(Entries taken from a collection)

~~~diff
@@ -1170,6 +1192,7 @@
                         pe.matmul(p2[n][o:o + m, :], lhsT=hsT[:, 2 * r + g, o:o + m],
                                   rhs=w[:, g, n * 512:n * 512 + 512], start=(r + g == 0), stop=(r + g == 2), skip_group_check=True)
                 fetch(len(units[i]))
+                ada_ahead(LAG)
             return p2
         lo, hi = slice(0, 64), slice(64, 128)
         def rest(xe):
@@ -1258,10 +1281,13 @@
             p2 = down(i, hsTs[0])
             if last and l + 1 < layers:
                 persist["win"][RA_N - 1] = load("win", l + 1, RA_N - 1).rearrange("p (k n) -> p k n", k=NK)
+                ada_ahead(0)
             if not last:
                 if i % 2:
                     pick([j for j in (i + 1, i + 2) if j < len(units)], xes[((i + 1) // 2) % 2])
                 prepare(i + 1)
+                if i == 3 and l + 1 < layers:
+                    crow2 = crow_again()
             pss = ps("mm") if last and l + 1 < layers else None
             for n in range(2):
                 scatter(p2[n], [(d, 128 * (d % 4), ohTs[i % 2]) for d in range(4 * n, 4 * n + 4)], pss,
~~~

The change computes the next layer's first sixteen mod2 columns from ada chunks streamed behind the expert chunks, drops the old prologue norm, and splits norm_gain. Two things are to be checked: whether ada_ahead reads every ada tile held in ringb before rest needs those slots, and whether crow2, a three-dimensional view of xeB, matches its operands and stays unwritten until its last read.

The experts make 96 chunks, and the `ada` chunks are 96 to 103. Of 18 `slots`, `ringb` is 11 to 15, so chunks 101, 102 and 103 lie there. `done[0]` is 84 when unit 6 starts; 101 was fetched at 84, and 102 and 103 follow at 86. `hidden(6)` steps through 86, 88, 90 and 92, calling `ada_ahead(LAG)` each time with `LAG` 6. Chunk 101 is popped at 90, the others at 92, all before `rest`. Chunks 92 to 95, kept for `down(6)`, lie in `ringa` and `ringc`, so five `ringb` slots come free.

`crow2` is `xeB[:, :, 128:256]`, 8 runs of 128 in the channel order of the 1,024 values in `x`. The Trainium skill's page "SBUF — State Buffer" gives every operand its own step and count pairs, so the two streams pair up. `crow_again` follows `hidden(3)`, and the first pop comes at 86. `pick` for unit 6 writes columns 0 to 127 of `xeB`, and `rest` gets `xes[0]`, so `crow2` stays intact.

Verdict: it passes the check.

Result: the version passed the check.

---

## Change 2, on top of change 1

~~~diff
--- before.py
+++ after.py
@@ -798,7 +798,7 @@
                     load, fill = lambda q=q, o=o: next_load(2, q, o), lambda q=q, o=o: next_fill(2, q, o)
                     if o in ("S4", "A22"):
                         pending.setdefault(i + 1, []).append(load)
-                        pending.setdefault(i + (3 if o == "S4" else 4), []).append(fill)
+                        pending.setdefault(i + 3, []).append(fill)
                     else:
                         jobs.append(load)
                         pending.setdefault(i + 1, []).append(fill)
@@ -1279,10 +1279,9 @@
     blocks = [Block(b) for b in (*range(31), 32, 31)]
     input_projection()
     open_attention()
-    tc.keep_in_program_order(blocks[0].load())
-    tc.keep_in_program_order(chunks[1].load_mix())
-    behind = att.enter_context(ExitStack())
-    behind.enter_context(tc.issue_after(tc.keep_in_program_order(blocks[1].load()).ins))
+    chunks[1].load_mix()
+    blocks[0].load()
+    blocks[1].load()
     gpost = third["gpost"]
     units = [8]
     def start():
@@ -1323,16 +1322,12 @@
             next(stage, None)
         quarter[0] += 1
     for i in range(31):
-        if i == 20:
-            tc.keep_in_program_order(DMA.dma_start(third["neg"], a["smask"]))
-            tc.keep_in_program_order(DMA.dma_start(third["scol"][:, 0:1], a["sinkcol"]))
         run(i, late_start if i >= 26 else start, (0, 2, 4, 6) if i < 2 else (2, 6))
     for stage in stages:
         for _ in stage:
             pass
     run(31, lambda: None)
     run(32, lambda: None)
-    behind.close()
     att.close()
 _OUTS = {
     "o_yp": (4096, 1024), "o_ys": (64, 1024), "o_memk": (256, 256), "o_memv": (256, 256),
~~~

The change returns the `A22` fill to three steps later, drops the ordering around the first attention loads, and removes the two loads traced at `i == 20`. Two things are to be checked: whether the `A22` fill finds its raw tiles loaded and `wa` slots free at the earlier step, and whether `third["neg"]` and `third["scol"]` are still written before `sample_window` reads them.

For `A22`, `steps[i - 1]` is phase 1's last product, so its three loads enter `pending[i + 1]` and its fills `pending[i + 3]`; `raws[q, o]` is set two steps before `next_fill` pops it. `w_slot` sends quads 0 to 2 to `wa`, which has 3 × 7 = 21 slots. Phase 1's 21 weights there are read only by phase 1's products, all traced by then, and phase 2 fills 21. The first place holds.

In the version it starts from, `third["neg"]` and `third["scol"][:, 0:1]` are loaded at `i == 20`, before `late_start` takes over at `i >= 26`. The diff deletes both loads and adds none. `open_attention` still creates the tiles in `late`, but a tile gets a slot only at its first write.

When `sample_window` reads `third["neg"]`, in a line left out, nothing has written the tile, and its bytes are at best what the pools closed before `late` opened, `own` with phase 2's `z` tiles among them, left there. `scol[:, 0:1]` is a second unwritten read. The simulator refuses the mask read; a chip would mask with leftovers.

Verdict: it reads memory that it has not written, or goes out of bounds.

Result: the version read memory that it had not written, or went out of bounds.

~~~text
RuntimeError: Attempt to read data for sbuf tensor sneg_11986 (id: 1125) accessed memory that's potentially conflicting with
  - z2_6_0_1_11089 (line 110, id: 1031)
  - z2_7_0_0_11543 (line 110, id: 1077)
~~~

* * *

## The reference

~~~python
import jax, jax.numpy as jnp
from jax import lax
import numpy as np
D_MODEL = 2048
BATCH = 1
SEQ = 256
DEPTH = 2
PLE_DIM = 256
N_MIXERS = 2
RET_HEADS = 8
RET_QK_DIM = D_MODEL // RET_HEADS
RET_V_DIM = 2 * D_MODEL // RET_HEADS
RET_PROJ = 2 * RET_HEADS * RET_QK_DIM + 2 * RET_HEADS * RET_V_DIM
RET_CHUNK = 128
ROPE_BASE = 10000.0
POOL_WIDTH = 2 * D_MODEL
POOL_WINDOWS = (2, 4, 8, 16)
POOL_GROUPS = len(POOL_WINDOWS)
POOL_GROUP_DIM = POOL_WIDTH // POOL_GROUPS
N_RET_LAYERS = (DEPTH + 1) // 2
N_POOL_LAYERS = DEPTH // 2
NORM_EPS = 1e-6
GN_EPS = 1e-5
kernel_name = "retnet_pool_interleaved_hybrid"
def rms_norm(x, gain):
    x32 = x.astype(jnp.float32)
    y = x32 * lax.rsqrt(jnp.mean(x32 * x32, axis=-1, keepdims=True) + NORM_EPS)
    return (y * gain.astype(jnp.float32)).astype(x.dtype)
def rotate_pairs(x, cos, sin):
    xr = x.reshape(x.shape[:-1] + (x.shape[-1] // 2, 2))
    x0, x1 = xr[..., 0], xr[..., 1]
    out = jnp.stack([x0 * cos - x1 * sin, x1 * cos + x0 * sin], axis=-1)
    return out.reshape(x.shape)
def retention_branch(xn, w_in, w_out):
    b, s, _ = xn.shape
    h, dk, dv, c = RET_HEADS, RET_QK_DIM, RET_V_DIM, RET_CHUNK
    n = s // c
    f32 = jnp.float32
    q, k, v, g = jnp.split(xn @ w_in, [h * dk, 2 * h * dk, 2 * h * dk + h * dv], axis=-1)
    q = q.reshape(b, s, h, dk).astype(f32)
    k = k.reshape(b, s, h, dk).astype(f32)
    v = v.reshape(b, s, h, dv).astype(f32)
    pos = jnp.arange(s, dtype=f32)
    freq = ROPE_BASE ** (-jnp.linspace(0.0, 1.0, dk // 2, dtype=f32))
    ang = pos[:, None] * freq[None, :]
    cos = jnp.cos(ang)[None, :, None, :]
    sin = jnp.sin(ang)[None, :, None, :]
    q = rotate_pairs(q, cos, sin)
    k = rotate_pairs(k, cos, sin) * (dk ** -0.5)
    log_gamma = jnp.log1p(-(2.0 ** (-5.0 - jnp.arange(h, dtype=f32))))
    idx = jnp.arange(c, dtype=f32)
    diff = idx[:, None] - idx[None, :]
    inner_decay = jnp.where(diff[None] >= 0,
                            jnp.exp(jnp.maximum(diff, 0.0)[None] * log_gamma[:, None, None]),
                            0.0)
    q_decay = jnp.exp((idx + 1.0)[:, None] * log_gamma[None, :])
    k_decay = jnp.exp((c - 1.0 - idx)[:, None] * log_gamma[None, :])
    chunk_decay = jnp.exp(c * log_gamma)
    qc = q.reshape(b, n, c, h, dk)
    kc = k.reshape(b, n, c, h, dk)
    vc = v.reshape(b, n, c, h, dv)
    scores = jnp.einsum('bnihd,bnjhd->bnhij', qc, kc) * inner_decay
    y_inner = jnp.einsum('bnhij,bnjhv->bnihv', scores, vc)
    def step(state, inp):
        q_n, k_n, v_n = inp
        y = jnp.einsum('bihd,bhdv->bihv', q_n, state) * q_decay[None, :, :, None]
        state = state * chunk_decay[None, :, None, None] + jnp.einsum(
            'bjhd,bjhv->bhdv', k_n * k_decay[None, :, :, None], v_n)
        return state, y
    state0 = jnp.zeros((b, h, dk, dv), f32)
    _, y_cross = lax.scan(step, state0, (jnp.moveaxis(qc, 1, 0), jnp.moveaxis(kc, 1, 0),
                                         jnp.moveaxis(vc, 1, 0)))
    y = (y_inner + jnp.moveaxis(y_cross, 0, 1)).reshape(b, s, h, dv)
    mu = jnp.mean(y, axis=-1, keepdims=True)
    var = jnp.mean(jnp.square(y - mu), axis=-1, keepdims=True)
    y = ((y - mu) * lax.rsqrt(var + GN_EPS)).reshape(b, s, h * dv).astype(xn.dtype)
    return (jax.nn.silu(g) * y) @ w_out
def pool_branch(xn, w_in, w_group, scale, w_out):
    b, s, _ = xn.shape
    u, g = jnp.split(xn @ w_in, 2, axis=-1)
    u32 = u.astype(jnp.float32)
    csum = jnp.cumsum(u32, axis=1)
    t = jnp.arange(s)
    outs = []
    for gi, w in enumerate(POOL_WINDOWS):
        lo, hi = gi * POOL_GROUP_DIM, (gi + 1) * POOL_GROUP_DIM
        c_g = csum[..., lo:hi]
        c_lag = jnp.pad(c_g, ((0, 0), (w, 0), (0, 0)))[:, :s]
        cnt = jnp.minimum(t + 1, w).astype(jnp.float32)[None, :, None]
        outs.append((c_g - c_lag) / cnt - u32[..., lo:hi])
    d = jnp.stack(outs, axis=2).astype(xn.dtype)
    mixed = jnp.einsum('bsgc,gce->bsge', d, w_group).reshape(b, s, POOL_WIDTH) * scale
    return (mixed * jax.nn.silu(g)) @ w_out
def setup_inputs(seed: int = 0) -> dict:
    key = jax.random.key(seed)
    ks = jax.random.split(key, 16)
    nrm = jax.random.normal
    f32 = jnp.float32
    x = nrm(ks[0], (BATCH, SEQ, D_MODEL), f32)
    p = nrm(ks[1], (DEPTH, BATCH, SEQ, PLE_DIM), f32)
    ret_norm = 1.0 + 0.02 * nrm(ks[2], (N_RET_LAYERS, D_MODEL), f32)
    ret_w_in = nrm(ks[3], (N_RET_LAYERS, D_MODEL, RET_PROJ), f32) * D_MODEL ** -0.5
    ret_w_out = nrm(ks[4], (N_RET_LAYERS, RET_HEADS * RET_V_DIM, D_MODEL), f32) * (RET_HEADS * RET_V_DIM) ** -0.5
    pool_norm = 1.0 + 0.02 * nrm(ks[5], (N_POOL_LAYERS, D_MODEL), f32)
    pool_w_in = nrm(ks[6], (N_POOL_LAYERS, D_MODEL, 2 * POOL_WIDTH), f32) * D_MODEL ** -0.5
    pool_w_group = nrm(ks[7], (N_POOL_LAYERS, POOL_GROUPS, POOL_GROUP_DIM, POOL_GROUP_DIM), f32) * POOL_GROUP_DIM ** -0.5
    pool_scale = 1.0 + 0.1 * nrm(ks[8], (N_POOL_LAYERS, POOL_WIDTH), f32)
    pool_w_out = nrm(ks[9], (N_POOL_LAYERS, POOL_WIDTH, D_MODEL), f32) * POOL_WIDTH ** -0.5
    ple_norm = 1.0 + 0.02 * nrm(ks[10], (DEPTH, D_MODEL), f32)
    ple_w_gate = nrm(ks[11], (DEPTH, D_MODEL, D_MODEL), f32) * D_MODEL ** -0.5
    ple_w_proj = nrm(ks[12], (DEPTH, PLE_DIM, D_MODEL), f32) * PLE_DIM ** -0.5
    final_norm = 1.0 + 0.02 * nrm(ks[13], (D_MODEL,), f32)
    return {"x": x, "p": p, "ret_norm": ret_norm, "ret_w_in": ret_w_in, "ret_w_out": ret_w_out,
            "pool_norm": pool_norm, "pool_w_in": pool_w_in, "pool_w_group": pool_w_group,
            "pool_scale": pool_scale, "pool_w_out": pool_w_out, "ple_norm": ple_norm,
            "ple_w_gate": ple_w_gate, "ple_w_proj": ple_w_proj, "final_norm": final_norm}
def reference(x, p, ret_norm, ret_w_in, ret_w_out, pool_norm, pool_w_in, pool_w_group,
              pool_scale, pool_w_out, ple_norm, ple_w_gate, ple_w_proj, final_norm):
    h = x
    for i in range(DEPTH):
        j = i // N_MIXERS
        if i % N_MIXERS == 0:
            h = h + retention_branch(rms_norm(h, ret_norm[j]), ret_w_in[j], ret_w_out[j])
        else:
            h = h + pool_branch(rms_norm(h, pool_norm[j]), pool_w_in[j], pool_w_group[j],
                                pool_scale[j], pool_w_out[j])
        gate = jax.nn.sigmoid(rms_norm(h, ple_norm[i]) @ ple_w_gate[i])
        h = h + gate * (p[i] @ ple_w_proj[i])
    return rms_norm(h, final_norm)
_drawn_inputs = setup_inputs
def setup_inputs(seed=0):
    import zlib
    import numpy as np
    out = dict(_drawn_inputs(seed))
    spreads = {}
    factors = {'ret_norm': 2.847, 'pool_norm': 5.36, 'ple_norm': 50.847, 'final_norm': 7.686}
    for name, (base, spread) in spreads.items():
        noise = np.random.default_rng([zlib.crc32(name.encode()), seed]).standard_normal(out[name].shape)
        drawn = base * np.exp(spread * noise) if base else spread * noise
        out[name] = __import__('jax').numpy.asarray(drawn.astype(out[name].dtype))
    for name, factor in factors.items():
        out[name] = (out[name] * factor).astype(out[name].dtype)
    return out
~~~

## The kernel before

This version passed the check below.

▶ Your task: What you return must be an exact retyping of the lines above starting at the line with "The change computes" and ending at the line with "The experts make", and nothing besides.

▶ Result of this exercise:
The change computes the next layer's first sixteen mod2 columns from ada chunks streamed behind the expert chunks, drops the old prologue norm, and splits norm_gain. Two things are to be checked: whether ada_ahead reads every ada tile held in ringb before rest needs those slots, and whether crow2, a three-dimensional view of xeB, matches its operands and stays unwritten until its last read.

The experts make 96 chunks, and the `ada` chunks are 96 to 103. Of 18 `slots`, `ringb` is 11 to 15, so chunks 101, 102 and 103 lie there. `done[0]` is 84 when unit 6 starts; 101 was fetched at 84, and 102 and 103 follow at 86. `hidden(6)` steps through 86, 88, 90 and 92, calling `ada_ahead(LAG)` each time with `LAG` 6. Chunk 101 is popped at 90, the others at 92, all before `rest`. Chunks 92 to 95, kept for `down(6)`, lie in `ringa` and `ringc`, so five `ringb` slots come free.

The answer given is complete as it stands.